* Work to complete *
List each line of the data that holds the string "check", please.

* Records for processing *

========

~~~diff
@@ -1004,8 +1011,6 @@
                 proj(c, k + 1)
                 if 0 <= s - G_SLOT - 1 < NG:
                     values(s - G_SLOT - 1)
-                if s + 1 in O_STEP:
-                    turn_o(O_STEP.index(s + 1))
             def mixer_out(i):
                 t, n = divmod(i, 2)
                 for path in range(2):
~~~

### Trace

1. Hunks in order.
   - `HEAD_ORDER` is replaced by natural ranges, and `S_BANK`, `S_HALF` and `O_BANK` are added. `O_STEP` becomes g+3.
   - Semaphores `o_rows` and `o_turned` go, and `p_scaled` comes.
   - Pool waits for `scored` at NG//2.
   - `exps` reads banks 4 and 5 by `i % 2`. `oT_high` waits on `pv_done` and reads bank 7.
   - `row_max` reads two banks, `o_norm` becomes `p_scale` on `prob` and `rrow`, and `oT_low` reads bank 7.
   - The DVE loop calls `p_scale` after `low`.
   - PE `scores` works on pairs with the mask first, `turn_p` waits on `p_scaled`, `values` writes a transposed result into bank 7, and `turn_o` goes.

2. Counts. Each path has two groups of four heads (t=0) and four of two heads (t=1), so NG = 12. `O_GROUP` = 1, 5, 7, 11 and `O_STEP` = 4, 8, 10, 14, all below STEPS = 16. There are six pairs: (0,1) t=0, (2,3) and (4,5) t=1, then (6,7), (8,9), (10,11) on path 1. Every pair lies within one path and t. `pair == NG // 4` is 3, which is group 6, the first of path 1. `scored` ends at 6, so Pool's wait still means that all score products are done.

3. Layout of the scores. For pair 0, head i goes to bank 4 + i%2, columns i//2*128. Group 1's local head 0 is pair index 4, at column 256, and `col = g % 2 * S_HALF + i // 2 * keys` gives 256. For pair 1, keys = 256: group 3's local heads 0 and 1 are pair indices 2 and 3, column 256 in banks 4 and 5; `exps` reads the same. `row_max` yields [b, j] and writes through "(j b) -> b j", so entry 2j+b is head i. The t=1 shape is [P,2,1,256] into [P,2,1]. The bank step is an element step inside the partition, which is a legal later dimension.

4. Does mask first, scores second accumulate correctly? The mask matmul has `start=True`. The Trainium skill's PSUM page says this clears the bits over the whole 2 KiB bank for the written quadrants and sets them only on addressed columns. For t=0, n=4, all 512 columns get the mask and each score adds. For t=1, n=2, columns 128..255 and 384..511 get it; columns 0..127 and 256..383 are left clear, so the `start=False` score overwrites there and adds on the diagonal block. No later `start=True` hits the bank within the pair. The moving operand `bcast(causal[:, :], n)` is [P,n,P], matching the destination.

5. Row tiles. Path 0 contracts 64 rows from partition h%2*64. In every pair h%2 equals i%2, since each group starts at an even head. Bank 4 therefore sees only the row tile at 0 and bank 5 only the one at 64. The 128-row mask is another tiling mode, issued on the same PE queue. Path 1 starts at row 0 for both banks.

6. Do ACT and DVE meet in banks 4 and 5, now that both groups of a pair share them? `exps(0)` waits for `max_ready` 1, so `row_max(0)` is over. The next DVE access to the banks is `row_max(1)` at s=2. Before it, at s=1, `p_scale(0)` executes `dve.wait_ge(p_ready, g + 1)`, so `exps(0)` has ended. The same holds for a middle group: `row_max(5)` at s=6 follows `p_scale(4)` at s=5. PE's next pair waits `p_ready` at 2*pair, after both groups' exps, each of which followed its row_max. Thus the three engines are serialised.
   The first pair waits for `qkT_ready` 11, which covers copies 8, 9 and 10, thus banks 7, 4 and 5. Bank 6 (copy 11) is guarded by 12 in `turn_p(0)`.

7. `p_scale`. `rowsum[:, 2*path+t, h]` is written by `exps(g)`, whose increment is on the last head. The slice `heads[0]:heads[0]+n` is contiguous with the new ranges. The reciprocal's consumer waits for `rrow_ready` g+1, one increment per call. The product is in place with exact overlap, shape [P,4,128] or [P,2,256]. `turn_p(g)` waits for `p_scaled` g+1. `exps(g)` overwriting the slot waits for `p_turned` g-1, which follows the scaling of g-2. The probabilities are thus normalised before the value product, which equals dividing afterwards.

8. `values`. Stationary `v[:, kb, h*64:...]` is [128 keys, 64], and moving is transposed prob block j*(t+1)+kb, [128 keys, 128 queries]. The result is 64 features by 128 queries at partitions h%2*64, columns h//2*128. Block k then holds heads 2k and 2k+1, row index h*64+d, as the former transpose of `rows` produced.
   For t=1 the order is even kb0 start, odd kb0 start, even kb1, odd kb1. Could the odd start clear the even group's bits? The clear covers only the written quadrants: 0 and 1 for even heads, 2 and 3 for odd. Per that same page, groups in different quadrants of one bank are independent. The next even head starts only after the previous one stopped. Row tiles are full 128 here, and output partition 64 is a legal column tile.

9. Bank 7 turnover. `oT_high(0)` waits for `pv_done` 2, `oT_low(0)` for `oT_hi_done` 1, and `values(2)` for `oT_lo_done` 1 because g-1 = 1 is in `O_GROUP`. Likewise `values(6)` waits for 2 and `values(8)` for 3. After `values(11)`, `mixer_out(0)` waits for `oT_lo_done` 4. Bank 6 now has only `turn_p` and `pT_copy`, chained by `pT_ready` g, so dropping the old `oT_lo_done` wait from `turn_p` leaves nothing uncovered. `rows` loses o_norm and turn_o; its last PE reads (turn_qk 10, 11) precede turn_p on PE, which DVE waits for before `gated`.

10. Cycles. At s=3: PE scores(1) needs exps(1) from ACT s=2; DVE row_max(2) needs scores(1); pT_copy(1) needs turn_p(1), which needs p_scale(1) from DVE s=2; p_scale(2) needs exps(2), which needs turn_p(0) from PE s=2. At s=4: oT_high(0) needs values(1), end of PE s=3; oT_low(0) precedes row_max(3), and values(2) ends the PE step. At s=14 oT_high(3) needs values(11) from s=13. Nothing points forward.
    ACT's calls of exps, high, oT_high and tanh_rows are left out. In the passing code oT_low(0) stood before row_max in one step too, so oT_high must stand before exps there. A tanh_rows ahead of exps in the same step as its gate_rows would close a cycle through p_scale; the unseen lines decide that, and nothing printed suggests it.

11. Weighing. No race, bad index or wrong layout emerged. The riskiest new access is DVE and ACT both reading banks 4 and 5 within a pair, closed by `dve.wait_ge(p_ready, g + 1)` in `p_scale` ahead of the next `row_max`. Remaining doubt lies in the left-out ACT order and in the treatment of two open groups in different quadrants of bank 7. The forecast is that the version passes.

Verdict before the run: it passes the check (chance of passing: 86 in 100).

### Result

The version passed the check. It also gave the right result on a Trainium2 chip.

========

* Output of the task *
Verdict before the run: it passes the check (chance of passing: 86 in 100).
The version passed the check. It also gave the right result on a Trainium2 chip.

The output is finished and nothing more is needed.